#### [What you will do]
Go to the line containing "read is covered." in the records below and print it and every following line exactly, on through the line containing "7. Last group", then stop.

#### [Records to use]
↓↓↓

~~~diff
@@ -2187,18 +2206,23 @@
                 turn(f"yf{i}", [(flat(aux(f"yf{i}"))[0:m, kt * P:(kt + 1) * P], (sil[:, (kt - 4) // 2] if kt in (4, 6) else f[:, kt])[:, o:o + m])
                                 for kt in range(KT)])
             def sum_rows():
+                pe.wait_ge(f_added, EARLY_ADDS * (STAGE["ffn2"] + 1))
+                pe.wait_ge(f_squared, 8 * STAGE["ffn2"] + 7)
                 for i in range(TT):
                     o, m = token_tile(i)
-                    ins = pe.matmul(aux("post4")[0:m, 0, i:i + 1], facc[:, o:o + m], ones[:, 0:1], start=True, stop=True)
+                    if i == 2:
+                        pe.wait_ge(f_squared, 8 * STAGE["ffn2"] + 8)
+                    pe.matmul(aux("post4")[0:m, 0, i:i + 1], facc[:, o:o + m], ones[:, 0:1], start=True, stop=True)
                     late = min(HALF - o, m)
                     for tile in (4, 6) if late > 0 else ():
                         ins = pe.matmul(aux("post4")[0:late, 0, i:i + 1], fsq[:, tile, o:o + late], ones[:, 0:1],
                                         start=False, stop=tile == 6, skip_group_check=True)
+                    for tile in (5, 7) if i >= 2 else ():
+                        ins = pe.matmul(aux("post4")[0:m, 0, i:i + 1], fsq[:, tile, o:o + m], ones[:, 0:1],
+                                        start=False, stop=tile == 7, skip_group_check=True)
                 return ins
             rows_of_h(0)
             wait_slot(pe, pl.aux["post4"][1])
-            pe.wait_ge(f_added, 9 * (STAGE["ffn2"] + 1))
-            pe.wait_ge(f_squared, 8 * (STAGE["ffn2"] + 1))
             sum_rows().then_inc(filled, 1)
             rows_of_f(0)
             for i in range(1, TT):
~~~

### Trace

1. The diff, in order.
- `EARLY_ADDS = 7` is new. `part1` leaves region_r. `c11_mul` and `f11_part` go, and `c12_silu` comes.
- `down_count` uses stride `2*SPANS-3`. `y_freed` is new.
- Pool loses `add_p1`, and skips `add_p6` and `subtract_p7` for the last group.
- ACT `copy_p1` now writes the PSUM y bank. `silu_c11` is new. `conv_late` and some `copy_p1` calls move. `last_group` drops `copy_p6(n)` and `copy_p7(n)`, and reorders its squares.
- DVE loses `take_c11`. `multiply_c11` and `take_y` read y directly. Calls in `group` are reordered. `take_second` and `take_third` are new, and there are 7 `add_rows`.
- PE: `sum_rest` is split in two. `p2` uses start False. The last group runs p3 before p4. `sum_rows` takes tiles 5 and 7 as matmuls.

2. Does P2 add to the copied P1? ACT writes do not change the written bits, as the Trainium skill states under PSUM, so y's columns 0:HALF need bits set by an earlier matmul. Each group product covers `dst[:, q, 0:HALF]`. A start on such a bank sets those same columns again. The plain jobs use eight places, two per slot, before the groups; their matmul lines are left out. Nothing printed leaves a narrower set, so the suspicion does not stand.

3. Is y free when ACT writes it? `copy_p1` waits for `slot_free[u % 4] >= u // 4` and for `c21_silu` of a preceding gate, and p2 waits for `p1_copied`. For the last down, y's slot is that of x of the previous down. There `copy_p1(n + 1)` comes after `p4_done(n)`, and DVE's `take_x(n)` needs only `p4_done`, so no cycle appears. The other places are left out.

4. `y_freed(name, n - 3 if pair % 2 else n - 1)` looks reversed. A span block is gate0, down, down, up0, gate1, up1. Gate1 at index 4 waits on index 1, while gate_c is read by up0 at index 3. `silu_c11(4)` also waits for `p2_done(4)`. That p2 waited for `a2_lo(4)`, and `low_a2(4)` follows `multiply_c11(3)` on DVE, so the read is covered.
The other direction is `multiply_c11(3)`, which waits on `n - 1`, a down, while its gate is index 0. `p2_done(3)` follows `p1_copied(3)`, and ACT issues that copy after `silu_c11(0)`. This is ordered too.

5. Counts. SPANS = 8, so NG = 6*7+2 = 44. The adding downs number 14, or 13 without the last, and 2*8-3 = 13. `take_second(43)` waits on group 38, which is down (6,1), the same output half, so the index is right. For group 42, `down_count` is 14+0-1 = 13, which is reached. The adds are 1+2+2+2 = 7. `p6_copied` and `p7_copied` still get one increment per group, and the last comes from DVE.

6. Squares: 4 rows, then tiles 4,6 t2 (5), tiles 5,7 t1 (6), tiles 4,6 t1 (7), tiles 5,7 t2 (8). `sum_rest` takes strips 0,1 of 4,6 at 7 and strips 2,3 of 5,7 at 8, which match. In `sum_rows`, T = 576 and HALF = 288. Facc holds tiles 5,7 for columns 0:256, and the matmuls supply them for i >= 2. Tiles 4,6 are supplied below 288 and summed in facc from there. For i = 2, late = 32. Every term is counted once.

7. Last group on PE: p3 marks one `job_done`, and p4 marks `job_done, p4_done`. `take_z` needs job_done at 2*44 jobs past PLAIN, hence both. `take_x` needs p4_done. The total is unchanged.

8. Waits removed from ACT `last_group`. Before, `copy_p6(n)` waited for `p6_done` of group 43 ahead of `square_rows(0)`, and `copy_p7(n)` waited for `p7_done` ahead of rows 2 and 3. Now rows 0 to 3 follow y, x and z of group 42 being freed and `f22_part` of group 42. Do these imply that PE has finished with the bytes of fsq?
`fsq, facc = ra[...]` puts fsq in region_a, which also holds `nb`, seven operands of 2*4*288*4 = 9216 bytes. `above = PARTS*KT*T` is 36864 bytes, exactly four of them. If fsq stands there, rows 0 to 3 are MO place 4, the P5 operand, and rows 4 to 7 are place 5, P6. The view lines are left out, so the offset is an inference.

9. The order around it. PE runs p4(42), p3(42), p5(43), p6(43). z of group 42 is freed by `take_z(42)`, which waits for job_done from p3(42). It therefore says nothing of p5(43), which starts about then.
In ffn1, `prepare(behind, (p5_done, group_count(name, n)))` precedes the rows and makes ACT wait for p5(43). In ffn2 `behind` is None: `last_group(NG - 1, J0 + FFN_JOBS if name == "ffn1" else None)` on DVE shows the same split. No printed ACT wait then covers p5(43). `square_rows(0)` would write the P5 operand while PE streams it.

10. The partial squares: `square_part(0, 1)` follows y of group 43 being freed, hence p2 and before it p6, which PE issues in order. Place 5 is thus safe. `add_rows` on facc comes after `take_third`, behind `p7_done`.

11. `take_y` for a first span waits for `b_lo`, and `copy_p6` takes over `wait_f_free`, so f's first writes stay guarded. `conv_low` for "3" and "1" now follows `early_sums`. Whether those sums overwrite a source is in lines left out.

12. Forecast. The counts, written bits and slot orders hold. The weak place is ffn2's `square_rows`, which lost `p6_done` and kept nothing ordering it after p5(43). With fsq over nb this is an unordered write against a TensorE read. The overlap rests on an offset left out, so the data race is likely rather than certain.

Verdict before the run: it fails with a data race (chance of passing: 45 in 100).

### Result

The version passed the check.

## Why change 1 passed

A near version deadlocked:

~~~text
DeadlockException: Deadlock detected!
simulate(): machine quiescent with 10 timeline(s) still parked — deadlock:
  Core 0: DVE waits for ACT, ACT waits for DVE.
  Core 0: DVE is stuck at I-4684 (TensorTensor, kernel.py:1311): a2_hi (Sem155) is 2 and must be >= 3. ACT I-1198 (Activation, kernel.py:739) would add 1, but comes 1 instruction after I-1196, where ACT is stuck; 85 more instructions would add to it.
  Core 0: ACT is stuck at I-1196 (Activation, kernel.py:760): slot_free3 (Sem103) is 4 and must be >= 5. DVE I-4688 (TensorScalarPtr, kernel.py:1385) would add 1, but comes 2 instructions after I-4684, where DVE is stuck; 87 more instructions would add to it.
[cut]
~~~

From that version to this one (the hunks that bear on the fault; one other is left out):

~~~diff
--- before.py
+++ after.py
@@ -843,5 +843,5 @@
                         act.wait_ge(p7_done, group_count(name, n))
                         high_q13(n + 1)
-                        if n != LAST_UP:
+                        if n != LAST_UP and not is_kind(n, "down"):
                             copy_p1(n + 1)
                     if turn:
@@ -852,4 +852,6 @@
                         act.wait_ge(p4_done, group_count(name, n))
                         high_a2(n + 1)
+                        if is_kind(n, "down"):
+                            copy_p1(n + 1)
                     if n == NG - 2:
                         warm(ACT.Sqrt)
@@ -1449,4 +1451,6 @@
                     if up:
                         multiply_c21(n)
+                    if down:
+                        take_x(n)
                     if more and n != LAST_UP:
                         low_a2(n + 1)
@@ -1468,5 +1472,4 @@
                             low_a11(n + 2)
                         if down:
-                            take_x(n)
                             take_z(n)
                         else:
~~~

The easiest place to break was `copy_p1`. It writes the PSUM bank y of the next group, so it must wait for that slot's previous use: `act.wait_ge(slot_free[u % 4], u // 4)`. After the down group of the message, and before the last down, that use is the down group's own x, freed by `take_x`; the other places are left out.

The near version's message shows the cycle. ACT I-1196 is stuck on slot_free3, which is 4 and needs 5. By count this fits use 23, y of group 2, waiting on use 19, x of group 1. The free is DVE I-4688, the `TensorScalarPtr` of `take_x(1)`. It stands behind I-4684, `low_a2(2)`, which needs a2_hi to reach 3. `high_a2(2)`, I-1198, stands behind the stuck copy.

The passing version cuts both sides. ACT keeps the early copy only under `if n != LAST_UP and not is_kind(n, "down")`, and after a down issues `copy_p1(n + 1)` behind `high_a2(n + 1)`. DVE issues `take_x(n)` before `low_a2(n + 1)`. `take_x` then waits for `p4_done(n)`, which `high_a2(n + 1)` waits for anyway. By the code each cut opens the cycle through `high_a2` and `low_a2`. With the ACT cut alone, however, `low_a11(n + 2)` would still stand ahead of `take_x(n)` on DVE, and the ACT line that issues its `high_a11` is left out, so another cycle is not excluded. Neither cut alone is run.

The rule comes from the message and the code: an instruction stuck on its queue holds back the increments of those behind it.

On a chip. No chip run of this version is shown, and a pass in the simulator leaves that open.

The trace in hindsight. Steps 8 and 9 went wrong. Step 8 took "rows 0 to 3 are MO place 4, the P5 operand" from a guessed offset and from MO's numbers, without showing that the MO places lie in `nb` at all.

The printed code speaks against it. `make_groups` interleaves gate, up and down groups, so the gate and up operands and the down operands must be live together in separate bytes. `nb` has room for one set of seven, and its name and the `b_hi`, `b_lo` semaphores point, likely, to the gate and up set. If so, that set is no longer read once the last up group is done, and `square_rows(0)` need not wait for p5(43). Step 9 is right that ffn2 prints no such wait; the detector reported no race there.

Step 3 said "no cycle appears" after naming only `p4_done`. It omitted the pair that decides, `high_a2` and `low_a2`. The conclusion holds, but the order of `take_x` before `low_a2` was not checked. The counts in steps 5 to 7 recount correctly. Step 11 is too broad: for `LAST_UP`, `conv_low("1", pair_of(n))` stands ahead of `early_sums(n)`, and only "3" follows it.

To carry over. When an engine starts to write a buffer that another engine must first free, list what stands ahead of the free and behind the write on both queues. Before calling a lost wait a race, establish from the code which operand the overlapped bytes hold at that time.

↑↑↑

#### [Exercise output]
4. `y_freed(name, n - 3 if pair % 2 else n - 1)` looks reversed. A span block is gate0, down, down, up0, gate1, up1. Gate1 at index 4 waits on index 1, while gate_c is read by up0 at index 3. `silu_c11(4)` also waits for `p2_done(4)`. That p2 waited for `a2_lo(4)`, and `low_a2(4)` follows `multiply_c11(3)` on DVE, so the read is covered.
The other direction is `multiply_c11(3)`, which waits on `n - 1`, a down, while its gate is index 0. `p2_done(3)` follows `p1_copied(3)`, and ACT issues that copy after `silu_c11(0)`. This is ordered too.

5. Counts. SPANS = 8, so NG = 6*7+2 = 44. The adding downs number 14, or 13 without the last, and 2*8-3 = 13. `take_second(43)` waits on group 38, which is down (6,1), the same output half, so the index is right. For group 42, `down_count` is 14+0-1 = 13, which is reached. The adds are 1+2+2+2 = 7. `p6_copied` and `p7_copied` still get one increment per group, and the last comes from DVE.

6. Squares: 4 rows, then tiles 4,6 t2 (5), tiles 5,7 t1 (6), tiles 4,6 t1 (7), tiles 5,7 t2 (8). `sum_rest` takes strips 0,1 of 4,6 at 7 and strips 2,3 of 5,7 at 8, which match. In `sum_rows`, T = 576 and HALF = 288. Facc holds tiles 5,7 for columns 0:256, and the matmuls supply them for i >= 2. Tiles 4,6 are supplied below 288 and summed in facc from there. For i = 2, late = 32. Every term is counted once.

7. Last group on PE: p3 marks one `job_done`, and p4 marks `job_done, p4_done`. `take_z` needs job_done at 2*44 jobs past PLAIN, hence both. `take_x` needs p4_done. The total is unchanged.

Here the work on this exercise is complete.